Your task:
Each line of the data below that contains "while" must be copied.

Data extract:
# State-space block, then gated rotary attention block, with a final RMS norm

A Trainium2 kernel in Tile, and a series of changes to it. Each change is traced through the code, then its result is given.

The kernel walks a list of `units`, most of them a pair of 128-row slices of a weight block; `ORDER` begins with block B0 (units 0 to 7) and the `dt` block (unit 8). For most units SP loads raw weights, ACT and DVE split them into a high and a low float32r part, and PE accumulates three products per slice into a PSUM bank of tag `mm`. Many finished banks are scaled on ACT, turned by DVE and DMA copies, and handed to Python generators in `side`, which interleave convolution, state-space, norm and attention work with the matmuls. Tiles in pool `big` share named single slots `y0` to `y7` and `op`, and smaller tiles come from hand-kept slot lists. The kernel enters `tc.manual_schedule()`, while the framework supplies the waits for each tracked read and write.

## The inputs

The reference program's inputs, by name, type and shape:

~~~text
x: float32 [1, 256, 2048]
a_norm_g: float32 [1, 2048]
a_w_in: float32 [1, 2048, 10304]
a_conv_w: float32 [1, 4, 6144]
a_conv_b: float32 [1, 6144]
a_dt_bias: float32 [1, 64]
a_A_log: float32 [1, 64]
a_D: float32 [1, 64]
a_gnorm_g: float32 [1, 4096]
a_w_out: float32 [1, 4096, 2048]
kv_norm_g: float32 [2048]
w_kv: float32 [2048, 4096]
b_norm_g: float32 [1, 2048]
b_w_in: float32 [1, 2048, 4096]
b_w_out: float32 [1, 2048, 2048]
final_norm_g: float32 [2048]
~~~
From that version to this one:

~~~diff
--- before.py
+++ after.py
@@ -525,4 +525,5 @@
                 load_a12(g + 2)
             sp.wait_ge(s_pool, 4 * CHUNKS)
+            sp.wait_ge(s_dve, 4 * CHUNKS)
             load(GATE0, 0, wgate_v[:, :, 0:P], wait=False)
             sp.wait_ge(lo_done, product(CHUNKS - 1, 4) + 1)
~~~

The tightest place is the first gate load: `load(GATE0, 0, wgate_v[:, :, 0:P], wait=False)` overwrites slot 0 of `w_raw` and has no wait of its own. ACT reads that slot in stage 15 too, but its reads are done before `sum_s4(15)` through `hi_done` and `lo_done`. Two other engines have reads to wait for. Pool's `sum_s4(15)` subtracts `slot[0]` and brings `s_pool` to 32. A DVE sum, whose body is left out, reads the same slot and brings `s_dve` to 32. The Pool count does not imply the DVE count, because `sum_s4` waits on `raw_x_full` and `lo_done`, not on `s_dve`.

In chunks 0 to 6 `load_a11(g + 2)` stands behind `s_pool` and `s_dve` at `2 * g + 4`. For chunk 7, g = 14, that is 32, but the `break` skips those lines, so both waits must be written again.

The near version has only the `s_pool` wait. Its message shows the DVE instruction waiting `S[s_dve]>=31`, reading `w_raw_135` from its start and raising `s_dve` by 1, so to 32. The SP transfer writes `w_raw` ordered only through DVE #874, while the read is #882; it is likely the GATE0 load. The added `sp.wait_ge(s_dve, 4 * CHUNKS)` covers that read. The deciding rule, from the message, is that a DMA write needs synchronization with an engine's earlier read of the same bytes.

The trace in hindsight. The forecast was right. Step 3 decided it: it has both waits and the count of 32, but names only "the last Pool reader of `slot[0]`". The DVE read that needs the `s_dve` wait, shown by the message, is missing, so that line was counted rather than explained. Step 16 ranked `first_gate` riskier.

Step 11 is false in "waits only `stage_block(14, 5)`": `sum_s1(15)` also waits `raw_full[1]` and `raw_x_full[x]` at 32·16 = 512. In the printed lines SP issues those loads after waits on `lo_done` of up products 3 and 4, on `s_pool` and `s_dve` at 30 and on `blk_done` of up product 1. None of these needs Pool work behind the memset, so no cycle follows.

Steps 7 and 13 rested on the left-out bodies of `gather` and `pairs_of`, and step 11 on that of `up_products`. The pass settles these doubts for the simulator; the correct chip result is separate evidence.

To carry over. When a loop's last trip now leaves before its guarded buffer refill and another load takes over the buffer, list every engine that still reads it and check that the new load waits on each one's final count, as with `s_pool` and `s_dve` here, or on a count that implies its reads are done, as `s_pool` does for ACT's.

Problem solution:
The kernel walks a list of `units`, most of them a pair of 128-row slices of a weight block; `ORDER` begins with block B0 (units 0 to 7) and the `dt` block (unit 8). For most units SP loads raw weights, ACT and DVE split them into a high and a low float32r part, and PE accumulates three products per slice into a PSUM bank of tag `mm`. Many finished banks are scaled on ACT, turned by DVE and DMA copies, and handed to Python generators in `side`, which interleave convolution, state-space, norm and attention work with the matmuls. Tiles in pool `big` share named single slots `y0` to `y7` and `op`, and smaller tiles come from hand-kept slot lists. The kernel enters `tc.manual_schedule()`, while the framework supplies the waits for each tracked read and write.
The near version has only the `s_pool` wait. Its message shows the DVE instruction waiting `S[s_dve]>=31`, reading `w_raw_135` from its start and raising `s_dve` by 1, so to 32. The SP transfer writes `w_raw` ordered only through DVE #874, while the read is #882; it is likely the GATE0 load. The added `sp.wait_ge(s_dve, 4 * CHUNKS)` covers that read. The deciding rule, from the message, is that a DMA write needs synchronization with an engine's earlier read of the same bytes.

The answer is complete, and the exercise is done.